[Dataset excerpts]
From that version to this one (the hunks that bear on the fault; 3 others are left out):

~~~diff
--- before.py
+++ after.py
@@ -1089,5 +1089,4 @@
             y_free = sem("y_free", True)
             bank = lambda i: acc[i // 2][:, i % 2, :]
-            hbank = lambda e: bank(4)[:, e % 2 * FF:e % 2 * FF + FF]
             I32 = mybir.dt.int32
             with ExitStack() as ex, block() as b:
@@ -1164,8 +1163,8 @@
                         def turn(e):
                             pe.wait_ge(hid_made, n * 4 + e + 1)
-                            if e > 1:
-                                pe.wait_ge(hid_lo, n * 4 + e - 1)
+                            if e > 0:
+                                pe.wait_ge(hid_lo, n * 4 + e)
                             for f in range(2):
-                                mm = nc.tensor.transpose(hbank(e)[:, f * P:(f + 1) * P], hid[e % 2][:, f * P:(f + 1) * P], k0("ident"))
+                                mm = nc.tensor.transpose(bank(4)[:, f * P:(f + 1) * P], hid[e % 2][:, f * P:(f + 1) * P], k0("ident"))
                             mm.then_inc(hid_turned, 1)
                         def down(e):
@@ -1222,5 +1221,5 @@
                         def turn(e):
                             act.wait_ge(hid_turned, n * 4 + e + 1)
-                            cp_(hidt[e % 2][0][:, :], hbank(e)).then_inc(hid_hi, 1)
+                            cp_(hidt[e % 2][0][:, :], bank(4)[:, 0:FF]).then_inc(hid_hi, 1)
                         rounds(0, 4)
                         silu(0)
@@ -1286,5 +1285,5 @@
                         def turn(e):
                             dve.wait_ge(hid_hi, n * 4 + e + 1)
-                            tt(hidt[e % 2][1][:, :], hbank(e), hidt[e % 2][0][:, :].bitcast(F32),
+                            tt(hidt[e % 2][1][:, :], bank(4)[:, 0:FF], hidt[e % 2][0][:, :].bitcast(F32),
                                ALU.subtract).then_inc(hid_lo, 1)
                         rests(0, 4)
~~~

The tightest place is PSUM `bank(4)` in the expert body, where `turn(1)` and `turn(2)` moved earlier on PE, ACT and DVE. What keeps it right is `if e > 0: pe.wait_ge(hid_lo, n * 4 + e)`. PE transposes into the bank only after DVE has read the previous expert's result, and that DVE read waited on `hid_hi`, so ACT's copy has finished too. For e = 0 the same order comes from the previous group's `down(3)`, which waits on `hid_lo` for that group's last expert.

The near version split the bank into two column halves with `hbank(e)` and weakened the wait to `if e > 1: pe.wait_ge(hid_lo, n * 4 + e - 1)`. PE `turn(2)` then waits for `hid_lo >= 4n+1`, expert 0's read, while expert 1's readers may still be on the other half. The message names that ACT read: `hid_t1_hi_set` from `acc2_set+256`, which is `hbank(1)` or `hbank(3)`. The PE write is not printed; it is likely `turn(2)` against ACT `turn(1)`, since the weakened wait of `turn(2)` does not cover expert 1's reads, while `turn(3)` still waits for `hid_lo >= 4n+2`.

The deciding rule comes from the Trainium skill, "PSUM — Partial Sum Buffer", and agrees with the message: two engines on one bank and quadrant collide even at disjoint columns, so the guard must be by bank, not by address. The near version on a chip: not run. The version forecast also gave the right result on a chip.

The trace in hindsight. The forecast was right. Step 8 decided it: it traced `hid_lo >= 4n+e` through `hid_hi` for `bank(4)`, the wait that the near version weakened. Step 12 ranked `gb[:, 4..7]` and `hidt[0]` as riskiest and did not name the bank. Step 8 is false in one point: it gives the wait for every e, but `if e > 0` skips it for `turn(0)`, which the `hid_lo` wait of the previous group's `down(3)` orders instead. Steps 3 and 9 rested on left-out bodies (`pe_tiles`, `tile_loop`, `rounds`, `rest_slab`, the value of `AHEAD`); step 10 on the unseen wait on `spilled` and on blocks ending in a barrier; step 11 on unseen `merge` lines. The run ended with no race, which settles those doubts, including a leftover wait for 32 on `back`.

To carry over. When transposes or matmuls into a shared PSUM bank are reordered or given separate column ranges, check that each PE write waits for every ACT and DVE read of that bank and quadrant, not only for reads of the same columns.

GOAL OF THE EXERCISE: Reproduce, please, every line of the records above without alteration.

SOLUTION FOR THIS EXERCISE:
From that version to this one (the hunks that bear on the fault; 3 others are left out):

~~~diff
--- before.py
+++ after.py
@@ -1089,5 +1089,4 @@
             y_free = sem("y_free", True)
             bank = lambda i: acc[i // 2][:, i % 2, :]
-            hbank = lambda e: bank(4)[:, e % 2 * FF:e % 2 * FF + FF]
             I32 = mybir.dt.int32
             with ExitStack() as ex, block() as b:
@@ -1164,8 +1163,8 @@
                         def turn(e):
                             pe.wait_ge(hid_made, n * 4 + e + 1)
-                            if e > 1:
-                                pe.wait_ge(hid_lo, n * 4 + e - 1)
+                            if e > 0:
+                                pe.wait_ge(hid_lo, n * 4 + e)
                             for f in range(2):
-                                mm = nc.tensor.transpose(hbank(e)[:, f * P:(f + 1) * P], hid[e % 2][:, f * P:(f + 1) * P], k0("ident"))
+                                mm = nc.tensor.transpose(bank(4)[:, f * P:(f + 1) * P], hid[e % 2][:, f * P:(f + 1) * P], k0("ident"))
                             mm.then_inc(hid_turned, 1)
                         def down(e):
@@ -1222,5 +1221,5 @@
                         def turn(e):
                             act.wait_ge(hid_turned, n * 4 + e + 1)
-                            cp_(hidt[e % 2][0][:, :], hbank(e)).then_inc(hid_hi, 1)
+                            cp_(hidt[e % 2][0][:, :], bank(4)[:, 0:FF]).then_inc(hid_hi, 1)
                         rounds(0, 4)
                         silu(0)
@@ -1286,5 +1285,5 @@
                         def turn(e):
                             dve.wait_ge(hid_hi, n * 4 + e + 1)
-                            tt(hidt[e % 2][1][:, :], hbank(e), hidt[e % 2][0][:, :].bitcast(F32),
+                            tt(hidt[e % 2][1][:, :], bank(4)[:, 0:FF], hidt[e % 2][0][:, :].bitcast(F32),
                                ALU.subtract).then_inc(hid_lo, 1)
                         rests(0, 4)
~~~

The tightest place is PSUM `bank(4)` in the expert body, where `turn(1)` and `turn(2)` moved earlier on PE, ACT and DVE. What keeps it right is `if e > 0: pe.wait_ge(hid_lo, n * 4 + e)`. PE transposes into the bank only after DVE has read the previous expert's result, and that DVE read waited on `hid_hi`, so ACT's copy has finished too. For e = 0 the same order comes from the previous group's `down(3)`, which waits on `hid_lo` for that group's last expert.

The near version split the bank into two column halves with `hbank(e)` and weakened the wait to `if e > 1: pe.wait_ge(hid_lo, n * 4 + e - 1)`. PE `turn(2)` then waits for `hid_lo >= 4n+1`, expert 0's read, while expert 1's readers may still be on the other half. The message names that ACT read: `hid_t1_hi_set` from `acc2_set+256`, which is `hbank(1)` or `hbank(3)`. The PE write is not printed; it is likely `turn(2)` against ACT `turn(1)`, since the weakened wait of `turn(2)` does not cover expert 1's reads, while `turn(3)` still waits for `hid_lo >= 4n+2`.

The deciding rule comes from the Trainium skill, "PSUM — Partial Sum Buffer", and agrees with the message: two engines on one bank and quadrant collide even at disjoint columns, so the guard must be by bank, not by address. The near version on a chip: not run. The version forecast also gave the right result on a chip.

The trace in hindsight. The forecast was right. Step 8 decided it: it traced `hid_lo >= 4n+e` through `hid_hi` for `bank(4)`, the wait that the near version weakened. Step 12 ranked `gb[:, 4..7]` and `hidt[0]` as riskiest and did not name the bank. Step 8 is false in one point: it gives the wait for every e, but `if e > 0` skips it for `turn(0)`, which the `hid_lo` wait of the previous group's `down(3)` orders instead. Steps 3 and 9 rested on left-out bodies (`pe_tiles`, `tile_loop`, `rounds`, `rest_slab`, the value of `AHEAD`); step 10 on the unseen wait on `spilled` and on blocks ending in a barrier; step 11 on unseen `merge` lines. The run ended with no race, which settles those doubts, including a leftover wait for 32 on `back`.

To carry over. When transposes or matmuls into a shared PSUM bank are reordered or given separate column ranges, check that each PE write waits for every ACT and DVE read of that bank and quadrant, not only for reads of the same columns.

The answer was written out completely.